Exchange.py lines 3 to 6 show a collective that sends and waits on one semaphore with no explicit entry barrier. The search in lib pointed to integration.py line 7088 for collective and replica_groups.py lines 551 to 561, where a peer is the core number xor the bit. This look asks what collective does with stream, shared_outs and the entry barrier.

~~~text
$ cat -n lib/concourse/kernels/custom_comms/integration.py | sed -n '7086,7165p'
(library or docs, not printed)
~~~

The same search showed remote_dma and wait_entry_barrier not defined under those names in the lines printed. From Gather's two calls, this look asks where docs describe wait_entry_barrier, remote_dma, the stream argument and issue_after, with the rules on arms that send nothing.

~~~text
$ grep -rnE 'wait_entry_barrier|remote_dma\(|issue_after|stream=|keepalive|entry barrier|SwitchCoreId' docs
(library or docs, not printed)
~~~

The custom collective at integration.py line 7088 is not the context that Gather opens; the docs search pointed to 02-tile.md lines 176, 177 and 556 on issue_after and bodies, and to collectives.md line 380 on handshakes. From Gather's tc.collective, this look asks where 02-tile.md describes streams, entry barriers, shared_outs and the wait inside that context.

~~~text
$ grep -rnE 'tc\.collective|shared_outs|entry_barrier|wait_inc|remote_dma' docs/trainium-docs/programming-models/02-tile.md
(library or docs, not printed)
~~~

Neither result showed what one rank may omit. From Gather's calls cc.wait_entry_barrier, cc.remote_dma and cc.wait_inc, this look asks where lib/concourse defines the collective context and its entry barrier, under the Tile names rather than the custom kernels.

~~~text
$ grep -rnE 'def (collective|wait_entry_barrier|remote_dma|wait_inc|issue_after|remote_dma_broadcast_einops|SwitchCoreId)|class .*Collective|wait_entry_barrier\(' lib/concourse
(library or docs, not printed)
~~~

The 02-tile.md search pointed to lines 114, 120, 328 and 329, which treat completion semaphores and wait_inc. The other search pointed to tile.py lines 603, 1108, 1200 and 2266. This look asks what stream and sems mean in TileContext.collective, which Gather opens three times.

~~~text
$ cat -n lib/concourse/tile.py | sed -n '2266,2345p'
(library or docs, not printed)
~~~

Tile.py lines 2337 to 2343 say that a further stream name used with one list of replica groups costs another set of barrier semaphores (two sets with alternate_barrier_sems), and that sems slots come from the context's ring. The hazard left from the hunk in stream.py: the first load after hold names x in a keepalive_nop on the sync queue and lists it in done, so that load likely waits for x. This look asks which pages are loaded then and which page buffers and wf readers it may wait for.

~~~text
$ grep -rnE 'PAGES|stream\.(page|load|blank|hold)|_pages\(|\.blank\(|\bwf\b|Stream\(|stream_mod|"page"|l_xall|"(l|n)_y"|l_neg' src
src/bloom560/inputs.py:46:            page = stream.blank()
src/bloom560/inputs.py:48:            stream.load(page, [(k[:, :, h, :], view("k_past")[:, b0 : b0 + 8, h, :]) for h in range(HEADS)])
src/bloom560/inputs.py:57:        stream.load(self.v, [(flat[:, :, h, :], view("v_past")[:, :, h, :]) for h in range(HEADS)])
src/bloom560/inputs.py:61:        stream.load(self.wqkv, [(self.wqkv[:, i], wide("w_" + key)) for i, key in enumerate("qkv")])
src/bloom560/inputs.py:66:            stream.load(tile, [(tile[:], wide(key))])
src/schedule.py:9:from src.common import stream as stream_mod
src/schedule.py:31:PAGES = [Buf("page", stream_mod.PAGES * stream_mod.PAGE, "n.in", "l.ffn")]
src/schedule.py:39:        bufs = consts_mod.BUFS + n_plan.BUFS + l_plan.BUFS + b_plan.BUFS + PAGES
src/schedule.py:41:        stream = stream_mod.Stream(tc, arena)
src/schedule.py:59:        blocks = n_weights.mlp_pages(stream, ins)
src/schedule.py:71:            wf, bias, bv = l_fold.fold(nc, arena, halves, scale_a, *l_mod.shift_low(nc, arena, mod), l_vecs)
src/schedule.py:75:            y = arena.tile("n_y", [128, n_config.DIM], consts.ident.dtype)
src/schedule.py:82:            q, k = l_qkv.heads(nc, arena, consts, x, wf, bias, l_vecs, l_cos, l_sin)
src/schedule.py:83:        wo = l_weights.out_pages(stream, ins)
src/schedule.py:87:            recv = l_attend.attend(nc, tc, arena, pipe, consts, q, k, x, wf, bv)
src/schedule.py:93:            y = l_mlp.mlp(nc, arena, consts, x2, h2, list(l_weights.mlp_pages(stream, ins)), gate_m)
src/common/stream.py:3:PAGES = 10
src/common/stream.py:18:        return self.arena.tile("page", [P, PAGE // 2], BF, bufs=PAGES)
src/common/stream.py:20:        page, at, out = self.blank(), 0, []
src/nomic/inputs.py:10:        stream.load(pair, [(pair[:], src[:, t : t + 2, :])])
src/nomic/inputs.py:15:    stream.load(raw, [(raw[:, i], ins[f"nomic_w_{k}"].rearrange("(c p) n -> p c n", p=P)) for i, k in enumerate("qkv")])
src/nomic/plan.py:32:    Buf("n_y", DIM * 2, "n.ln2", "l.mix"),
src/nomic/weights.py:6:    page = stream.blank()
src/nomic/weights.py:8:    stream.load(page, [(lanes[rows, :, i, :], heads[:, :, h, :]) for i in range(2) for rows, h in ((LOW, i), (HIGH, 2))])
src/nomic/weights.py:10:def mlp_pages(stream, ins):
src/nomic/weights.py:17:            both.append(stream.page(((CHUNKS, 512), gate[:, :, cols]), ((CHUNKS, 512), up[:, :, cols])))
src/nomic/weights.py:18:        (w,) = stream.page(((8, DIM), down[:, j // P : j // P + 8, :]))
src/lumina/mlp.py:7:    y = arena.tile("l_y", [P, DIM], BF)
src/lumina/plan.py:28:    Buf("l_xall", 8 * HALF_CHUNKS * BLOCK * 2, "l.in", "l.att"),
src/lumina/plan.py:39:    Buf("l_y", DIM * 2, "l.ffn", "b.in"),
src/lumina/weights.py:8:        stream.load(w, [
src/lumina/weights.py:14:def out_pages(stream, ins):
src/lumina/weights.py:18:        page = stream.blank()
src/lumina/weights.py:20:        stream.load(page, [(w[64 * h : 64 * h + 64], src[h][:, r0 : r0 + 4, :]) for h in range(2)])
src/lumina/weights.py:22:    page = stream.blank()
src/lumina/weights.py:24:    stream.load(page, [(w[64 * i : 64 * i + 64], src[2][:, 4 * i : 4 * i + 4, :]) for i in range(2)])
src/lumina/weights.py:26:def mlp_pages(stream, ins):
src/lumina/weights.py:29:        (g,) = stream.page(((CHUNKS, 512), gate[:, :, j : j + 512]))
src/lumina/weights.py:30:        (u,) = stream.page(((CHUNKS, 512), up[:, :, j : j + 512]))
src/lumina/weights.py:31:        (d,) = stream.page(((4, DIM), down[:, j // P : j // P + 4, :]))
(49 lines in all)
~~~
^^^^^^^^^^^^^^^^
- PROBLEM TO WORK ON -
The records are given above. Copy each line in them that holds "what".

- RESULT OF THIS EXERCISE -
Exchange.py lines 3 to 6 show a collective that sends and waits on one semaphore with no explicit entry barrier. The search in lib pointed to integration.py line 7088 for collective and replica_groups.py lines 551 to 561, where a peer is the core number xor the bit. This look asks what collective does with stream, shared_outs and the entry barrier.
Neither result showed what one rank may omit. From Gather's calls cc.wait_entry_barrier, cc.remote_dma and cc.wait_inc, this look asks where lib/concourse defines the collective context and its entry barrier, under the Tile names rather than the custom kernels.
The 02-tile.md search pointed to lines 114, 120, 328 and 329, which treat completion semaphores and wait_inc. The other search pointed to tile.py lines 603, 1108, 1200 and 2266. This look asks what stream and sems mean in TileContext.collective, which Gather opens three times.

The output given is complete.